_Aim of the exercise_
Copy out exactly the lines below that run from the one holding "-323,6 +328,21 @@" to the one holding "A_MROW = 6176", keeping both of those lines and no others.

=-=-=-=-=

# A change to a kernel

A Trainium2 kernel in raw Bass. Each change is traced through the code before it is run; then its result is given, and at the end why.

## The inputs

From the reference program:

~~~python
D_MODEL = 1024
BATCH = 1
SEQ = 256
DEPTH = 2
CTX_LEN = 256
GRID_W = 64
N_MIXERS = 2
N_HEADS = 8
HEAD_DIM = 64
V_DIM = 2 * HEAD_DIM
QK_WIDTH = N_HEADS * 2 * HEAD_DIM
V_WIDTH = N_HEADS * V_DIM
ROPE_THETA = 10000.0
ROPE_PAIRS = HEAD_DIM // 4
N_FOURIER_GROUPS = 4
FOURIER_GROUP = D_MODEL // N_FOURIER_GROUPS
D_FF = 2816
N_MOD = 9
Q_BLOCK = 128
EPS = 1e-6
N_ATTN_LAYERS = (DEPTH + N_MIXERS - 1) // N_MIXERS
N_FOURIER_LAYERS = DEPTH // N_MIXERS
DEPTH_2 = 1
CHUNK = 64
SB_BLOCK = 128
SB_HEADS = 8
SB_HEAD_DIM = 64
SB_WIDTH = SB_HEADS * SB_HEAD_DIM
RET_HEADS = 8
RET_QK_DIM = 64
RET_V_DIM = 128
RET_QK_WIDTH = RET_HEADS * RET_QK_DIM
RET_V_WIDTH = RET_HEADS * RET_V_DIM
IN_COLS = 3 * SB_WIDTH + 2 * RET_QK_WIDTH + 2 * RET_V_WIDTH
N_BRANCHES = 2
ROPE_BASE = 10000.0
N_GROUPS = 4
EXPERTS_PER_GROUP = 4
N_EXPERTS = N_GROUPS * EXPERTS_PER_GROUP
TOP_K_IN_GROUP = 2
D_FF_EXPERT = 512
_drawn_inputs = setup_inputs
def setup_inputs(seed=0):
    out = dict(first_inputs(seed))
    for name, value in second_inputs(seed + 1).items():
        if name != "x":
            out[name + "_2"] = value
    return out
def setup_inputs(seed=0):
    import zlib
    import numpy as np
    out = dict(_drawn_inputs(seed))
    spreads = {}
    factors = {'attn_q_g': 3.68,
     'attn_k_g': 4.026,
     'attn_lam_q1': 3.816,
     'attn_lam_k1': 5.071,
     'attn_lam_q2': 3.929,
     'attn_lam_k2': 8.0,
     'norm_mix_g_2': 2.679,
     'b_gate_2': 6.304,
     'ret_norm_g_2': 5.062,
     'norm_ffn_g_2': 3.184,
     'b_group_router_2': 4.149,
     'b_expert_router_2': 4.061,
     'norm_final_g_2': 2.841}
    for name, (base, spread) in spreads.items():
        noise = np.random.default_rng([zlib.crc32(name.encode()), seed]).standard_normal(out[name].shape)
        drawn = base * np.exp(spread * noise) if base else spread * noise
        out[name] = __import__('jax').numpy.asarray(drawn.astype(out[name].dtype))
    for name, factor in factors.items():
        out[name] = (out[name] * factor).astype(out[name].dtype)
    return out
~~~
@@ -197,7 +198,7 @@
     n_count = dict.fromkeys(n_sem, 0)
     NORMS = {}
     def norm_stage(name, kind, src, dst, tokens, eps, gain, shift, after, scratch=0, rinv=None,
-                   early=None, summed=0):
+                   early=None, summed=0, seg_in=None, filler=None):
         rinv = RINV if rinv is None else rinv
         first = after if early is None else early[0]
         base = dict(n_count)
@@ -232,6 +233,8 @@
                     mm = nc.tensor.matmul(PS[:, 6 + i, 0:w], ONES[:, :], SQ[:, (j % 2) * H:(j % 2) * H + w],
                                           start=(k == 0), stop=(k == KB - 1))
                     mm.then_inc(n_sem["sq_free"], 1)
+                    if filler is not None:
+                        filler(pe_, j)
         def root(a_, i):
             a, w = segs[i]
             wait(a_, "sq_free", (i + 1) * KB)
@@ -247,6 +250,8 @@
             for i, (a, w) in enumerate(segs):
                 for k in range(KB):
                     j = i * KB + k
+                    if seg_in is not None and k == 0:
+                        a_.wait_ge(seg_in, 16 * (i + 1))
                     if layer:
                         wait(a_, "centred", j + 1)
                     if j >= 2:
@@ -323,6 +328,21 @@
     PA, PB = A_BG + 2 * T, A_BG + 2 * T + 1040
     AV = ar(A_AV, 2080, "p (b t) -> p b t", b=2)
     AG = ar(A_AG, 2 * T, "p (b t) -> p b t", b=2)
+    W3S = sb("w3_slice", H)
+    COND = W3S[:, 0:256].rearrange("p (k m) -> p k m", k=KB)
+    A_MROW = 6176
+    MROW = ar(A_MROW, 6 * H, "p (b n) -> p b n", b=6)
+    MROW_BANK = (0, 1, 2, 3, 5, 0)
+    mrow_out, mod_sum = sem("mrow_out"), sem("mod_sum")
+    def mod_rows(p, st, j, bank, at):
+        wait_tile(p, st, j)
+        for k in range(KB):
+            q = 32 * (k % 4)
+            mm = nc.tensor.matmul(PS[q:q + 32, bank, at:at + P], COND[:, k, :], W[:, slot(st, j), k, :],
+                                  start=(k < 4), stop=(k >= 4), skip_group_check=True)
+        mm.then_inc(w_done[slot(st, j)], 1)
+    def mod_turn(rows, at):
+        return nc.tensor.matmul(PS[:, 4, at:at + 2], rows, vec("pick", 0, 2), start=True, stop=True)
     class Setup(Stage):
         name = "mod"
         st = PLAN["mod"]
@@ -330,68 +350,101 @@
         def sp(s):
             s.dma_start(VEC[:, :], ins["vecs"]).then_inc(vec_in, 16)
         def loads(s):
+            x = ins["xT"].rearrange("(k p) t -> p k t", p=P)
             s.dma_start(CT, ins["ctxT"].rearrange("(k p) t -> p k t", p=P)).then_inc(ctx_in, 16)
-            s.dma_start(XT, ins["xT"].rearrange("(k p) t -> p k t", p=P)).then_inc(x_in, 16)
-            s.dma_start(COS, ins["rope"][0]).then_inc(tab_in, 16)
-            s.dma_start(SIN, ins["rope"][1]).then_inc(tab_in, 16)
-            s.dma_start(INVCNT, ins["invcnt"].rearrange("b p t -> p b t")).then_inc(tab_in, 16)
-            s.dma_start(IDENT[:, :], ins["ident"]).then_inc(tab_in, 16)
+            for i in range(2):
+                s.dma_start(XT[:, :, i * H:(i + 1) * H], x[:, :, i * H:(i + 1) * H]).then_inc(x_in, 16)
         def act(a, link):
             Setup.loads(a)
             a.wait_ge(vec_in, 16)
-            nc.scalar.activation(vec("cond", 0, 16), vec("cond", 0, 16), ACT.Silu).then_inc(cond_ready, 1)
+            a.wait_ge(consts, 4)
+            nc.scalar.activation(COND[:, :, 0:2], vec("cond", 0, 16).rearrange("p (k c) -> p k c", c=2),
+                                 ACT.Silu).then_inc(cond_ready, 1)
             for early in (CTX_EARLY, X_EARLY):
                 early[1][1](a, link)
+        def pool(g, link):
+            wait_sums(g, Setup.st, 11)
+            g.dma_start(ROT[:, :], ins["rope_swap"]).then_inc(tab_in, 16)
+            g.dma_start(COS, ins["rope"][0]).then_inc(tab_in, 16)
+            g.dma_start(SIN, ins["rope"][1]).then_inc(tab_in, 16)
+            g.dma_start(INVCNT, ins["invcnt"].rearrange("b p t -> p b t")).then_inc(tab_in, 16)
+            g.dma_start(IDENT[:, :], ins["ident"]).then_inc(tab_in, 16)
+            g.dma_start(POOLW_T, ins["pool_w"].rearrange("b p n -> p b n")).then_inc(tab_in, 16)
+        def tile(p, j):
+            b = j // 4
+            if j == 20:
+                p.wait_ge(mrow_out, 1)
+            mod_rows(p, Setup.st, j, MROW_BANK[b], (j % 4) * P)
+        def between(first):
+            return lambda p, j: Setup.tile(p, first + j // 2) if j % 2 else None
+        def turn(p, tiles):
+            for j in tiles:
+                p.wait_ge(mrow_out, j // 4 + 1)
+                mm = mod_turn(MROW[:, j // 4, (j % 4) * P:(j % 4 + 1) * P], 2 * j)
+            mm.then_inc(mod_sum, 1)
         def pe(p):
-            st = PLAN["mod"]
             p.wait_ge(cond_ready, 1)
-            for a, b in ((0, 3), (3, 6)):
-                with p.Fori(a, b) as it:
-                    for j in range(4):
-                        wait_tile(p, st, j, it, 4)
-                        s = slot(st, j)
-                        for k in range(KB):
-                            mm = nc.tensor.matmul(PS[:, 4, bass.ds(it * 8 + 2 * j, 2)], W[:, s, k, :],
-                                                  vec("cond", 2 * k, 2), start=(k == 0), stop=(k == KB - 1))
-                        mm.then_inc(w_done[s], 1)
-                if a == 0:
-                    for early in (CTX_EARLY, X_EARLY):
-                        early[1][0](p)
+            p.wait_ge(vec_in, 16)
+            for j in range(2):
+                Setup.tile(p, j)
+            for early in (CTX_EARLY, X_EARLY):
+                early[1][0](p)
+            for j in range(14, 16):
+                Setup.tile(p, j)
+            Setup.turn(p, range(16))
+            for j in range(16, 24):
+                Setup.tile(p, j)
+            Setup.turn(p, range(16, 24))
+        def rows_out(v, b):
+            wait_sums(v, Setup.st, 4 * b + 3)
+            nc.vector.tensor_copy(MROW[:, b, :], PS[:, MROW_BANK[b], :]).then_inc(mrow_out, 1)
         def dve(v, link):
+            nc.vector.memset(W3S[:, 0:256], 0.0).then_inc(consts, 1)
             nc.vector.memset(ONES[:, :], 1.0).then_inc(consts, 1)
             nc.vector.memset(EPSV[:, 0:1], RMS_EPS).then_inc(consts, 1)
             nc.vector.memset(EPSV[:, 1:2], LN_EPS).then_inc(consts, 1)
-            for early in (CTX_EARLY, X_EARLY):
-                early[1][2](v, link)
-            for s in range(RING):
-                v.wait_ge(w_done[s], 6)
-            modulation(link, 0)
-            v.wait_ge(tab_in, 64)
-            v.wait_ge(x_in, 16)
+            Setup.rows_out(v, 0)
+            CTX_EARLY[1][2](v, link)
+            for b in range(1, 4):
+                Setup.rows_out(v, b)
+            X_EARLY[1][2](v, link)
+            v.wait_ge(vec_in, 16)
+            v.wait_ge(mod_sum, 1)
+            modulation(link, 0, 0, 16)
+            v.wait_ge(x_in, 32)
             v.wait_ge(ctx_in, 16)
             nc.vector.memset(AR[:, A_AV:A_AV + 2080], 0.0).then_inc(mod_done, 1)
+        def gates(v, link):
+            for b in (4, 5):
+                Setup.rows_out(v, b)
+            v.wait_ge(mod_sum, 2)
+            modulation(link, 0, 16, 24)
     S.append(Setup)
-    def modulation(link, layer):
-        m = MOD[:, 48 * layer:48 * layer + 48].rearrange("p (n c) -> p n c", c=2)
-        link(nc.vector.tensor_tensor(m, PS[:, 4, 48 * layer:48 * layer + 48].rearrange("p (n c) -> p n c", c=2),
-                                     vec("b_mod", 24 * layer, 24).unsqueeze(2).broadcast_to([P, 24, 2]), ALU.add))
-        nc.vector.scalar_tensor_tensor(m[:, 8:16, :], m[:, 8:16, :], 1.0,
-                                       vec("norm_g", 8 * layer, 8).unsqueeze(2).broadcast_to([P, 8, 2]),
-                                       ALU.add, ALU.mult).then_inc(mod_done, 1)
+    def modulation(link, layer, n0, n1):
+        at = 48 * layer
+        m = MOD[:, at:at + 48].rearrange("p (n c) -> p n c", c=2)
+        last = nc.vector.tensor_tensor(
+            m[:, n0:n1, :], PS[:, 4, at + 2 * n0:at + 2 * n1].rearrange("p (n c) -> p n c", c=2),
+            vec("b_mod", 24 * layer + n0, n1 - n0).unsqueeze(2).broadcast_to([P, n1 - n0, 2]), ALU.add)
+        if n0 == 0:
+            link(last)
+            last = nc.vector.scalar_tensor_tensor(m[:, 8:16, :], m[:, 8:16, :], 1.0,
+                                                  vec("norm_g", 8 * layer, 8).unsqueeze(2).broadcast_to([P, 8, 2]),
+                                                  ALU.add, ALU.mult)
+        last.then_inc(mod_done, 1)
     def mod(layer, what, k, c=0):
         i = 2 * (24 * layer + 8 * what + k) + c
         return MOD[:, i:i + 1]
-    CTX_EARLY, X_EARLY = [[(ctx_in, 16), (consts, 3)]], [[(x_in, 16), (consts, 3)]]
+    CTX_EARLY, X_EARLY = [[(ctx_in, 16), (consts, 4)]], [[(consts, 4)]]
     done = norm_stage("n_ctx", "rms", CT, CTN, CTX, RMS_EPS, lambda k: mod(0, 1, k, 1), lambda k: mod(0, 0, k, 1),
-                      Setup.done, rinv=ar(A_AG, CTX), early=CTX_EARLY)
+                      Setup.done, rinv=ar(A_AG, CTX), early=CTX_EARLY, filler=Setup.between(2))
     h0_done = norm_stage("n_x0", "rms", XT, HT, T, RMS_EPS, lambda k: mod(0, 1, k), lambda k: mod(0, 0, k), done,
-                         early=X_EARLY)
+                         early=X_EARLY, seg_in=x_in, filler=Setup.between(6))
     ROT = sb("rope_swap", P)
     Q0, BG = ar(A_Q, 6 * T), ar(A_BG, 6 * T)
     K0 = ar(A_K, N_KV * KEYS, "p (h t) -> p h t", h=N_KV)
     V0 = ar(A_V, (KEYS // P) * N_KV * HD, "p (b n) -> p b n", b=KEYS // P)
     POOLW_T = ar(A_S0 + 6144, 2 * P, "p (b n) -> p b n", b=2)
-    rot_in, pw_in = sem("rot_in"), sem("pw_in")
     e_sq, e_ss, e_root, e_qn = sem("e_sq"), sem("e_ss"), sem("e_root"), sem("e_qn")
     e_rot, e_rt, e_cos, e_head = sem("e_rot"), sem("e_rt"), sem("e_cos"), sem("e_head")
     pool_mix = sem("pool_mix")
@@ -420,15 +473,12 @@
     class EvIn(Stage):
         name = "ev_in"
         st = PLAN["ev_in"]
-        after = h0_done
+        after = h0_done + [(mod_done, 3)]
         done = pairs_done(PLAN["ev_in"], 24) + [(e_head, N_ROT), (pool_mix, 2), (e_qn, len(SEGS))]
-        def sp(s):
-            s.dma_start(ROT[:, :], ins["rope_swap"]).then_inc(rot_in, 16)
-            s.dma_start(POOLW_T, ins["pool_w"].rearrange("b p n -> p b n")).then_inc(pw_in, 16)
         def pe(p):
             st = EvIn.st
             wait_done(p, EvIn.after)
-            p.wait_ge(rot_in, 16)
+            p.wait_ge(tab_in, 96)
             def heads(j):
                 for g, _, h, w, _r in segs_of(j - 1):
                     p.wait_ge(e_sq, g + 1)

=-=-=-=-=

_Solved exercise_
@@ -323,6 +328,21 @@
     PA, PB = A_BG + 2 * T, A_BG + 2 * T + 1040
     AV = ar(A_AV, 2080, "p (b t) -> p b t", b=2)
     AG = ar(A_AG, 2 * T, "p (b t) -> p b t", b=2)
+    W3S = sb("w3_slice", H)
+    COND = W3S[:, 0:256].rearrange("p (k m) -> p k m", k=KB)
+    A_MROW = 6176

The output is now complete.